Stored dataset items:
• • •

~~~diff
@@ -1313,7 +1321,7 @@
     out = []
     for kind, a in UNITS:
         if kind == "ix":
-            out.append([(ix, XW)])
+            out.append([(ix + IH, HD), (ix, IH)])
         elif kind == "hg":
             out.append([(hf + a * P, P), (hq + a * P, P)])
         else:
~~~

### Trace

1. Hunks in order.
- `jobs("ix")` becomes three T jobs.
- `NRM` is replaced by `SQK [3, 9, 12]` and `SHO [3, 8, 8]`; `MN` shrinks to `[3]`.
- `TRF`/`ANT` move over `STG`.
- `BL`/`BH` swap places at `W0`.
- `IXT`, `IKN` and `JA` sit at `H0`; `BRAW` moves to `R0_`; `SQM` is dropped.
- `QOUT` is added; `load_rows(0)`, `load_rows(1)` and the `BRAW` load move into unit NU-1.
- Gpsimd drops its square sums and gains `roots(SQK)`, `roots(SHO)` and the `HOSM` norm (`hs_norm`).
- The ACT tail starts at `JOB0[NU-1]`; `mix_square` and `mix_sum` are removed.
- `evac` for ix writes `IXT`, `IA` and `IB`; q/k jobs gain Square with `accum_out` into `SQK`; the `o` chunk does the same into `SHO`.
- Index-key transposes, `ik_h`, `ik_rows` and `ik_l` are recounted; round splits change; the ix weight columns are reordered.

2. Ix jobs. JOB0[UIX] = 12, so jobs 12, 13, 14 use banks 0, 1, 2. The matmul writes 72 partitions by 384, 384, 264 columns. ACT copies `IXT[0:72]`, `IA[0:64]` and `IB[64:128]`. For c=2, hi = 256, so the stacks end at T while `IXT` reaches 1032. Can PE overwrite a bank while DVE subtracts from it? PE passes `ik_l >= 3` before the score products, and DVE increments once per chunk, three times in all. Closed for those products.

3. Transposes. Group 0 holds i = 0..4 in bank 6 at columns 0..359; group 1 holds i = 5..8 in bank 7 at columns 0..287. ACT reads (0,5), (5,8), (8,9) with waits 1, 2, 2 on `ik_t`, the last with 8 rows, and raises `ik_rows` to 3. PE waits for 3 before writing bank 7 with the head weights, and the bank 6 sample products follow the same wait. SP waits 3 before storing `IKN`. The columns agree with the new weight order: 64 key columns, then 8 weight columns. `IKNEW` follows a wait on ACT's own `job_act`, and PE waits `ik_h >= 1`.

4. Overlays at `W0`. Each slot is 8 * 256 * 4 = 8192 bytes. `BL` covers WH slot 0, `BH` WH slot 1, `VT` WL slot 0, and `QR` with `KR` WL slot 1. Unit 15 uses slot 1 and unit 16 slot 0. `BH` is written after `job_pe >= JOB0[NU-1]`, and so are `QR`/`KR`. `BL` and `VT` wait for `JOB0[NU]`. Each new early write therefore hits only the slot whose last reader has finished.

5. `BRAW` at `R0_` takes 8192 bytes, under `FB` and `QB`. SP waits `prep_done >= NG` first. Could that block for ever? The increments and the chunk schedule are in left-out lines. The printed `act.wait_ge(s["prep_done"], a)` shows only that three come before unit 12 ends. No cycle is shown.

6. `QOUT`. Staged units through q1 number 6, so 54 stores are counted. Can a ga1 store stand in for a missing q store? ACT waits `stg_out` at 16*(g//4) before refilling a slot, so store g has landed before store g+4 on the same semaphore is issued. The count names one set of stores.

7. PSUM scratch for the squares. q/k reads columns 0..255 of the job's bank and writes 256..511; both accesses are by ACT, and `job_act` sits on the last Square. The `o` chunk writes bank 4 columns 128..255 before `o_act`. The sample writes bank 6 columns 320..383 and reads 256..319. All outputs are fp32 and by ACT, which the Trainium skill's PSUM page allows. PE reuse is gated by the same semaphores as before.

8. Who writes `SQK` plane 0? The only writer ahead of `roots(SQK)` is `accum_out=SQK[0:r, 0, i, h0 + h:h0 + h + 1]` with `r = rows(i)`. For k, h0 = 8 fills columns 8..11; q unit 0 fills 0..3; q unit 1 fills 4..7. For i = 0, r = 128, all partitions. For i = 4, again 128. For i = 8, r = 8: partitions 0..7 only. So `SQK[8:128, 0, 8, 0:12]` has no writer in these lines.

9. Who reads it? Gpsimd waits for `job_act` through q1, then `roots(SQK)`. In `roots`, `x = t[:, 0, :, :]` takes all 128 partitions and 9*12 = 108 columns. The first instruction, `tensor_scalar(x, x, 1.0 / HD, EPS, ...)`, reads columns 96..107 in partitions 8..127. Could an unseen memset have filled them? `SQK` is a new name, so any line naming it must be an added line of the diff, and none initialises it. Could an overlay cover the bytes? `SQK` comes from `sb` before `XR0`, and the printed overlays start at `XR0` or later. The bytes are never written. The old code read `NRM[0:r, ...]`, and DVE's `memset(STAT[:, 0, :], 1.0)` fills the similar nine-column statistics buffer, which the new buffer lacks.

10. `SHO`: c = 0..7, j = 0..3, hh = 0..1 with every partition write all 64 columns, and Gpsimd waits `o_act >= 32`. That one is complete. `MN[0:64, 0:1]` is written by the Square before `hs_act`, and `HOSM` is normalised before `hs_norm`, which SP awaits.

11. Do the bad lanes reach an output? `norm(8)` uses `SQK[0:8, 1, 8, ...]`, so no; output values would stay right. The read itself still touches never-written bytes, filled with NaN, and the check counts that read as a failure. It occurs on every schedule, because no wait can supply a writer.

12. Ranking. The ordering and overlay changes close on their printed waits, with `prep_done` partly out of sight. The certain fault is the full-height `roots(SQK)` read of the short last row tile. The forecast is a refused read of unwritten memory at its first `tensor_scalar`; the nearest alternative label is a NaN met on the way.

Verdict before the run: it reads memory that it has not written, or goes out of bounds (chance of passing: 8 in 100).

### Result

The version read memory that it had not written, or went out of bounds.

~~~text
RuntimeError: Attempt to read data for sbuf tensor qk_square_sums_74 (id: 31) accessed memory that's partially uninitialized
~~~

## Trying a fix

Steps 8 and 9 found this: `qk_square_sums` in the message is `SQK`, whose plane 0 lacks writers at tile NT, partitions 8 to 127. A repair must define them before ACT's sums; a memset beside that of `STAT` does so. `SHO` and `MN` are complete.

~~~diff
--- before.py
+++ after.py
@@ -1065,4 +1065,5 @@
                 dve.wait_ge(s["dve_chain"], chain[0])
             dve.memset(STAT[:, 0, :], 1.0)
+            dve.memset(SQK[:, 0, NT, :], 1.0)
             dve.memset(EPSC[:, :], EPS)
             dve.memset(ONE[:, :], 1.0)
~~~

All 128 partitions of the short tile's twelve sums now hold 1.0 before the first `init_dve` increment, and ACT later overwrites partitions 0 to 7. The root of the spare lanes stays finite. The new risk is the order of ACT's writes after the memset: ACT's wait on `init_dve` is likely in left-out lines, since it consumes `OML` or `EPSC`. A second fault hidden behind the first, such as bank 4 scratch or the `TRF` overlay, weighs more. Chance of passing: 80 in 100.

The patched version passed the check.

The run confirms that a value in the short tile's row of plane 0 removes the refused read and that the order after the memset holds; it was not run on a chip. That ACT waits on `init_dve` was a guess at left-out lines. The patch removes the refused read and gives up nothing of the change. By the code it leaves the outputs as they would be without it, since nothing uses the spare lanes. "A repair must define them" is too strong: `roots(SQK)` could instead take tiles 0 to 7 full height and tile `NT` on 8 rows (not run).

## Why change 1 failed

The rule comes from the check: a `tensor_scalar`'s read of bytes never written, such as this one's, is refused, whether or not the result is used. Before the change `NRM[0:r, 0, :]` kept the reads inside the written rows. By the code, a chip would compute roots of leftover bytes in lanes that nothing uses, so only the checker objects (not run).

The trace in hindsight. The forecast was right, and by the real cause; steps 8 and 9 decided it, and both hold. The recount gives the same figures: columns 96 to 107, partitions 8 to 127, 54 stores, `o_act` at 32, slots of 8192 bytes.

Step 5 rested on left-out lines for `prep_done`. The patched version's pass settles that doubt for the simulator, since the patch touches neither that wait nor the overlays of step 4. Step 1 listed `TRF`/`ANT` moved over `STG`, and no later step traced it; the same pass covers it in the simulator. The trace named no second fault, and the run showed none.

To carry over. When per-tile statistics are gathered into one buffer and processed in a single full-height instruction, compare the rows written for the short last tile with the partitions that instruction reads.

• • •

◆ GOAL OF THE EXERCISE: I need every line of the data that has the word "through"; please list them.

◆ THE COMPLETED TASK:
6. `QOUT`. Staged units through q1 number 6, so 54 stores are counted. Can a ga1 store stand in for a missing q store? ACT waits `stg_out` at 16*(g//4) before refilling a slot, so store g has landed before store g+4 on the same semaphore is issued. The count names one set of stores.
9. Who reads it? Gpsimd waits for `job_act` through q1, then `roots(SQK)`. In `roots`, `x = t[:, 0, :, :]` takes all 128 partitions and 9*12 = 108 columns. The first instruction, `tensor_scalar(x, x, 1.0 / HD, EPS, ...)`, reads columns 96..107 in partitions 8..127. Could an unseen memset have filled them? `SQK` is a new name, so any line naming it must be an added line of the diff, and none initialises it. Could an overlay cover the bytes? `SQK` comes from `sb` before `XR0`, and the printed overlays start at `XR0` or later. The bytes are never written. The old code read `NRM[0:r, ...]`, and DVE's `memset(STAT[:, 0, :], 1.0)` fills the similar nine-column statistics buffer, which the new buffer lacks.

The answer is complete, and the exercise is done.